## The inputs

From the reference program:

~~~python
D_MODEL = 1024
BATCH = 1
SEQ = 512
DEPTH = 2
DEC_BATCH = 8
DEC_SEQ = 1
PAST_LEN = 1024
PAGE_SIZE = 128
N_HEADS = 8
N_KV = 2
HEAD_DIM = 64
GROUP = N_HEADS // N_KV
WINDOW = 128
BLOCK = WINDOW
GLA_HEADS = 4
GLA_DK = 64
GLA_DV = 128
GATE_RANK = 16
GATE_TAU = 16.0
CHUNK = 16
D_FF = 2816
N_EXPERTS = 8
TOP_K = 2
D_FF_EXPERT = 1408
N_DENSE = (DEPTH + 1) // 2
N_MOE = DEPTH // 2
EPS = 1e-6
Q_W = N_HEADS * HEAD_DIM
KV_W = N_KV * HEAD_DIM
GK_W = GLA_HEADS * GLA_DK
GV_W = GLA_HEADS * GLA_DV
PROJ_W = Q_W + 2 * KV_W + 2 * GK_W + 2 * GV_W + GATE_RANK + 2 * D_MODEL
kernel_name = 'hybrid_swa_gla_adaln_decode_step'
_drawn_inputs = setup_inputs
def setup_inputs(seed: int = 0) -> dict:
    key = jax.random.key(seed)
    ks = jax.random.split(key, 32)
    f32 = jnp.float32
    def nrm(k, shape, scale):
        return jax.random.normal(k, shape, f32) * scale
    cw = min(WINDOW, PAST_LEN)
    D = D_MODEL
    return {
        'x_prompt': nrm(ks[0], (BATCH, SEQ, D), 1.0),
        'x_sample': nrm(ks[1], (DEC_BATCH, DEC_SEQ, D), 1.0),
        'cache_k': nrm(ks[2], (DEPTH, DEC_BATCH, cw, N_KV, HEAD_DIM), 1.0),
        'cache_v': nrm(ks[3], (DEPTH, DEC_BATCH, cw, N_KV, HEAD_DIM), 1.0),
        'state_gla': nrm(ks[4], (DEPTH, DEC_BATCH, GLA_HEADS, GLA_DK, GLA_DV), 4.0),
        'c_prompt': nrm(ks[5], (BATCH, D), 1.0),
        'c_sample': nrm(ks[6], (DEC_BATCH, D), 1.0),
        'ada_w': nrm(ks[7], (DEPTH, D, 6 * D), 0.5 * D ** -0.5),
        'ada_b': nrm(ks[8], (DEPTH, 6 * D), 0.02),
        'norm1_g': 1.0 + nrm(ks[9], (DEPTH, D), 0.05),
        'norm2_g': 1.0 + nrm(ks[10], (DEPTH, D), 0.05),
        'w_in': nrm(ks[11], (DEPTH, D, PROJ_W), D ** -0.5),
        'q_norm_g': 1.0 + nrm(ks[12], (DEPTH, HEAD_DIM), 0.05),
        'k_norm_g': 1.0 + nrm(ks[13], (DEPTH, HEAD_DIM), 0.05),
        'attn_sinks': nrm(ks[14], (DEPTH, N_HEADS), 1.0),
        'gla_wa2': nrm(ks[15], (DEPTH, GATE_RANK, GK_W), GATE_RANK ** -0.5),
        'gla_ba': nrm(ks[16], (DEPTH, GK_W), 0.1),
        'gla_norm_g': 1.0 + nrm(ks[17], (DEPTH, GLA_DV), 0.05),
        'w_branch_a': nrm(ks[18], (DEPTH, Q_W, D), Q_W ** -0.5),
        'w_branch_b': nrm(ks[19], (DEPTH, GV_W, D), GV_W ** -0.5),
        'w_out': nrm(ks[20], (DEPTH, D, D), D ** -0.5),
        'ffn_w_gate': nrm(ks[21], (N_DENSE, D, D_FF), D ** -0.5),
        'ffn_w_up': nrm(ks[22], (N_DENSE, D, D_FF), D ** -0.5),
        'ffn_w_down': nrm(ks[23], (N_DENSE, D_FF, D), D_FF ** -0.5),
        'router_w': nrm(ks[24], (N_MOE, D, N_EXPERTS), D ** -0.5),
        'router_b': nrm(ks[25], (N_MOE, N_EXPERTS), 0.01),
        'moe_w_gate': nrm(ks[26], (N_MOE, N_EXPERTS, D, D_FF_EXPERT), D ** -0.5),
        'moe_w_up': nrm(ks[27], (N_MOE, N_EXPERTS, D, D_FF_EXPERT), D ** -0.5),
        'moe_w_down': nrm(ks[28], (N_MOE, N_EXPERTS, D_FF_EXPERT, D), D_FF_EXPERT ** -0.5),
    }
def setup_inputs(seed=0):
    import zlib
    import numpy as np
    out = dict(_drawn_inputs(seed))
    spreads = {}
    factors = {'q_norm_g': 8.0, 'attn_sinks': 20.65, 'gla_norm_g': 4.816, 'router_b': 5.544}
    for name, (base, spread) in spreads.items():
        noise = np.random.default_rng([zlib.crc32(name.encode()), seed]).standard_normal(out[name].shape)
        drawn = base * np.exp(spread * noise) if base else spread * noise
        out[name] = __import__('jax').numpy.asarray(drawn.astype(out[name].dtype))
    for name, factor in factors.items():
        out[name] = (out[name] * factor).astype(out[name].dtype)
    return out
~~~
━━━
- [Exercise details] Every line that contains the string "factors" should be copied from the entries.

- [Solution for this problem]
    factors = {'q_norm_g': 8.0, 'attn_sinks': 20.65, 'gla_norm_g': 4.816, 'router_b': 5.544}
    for name, factor in factors.items():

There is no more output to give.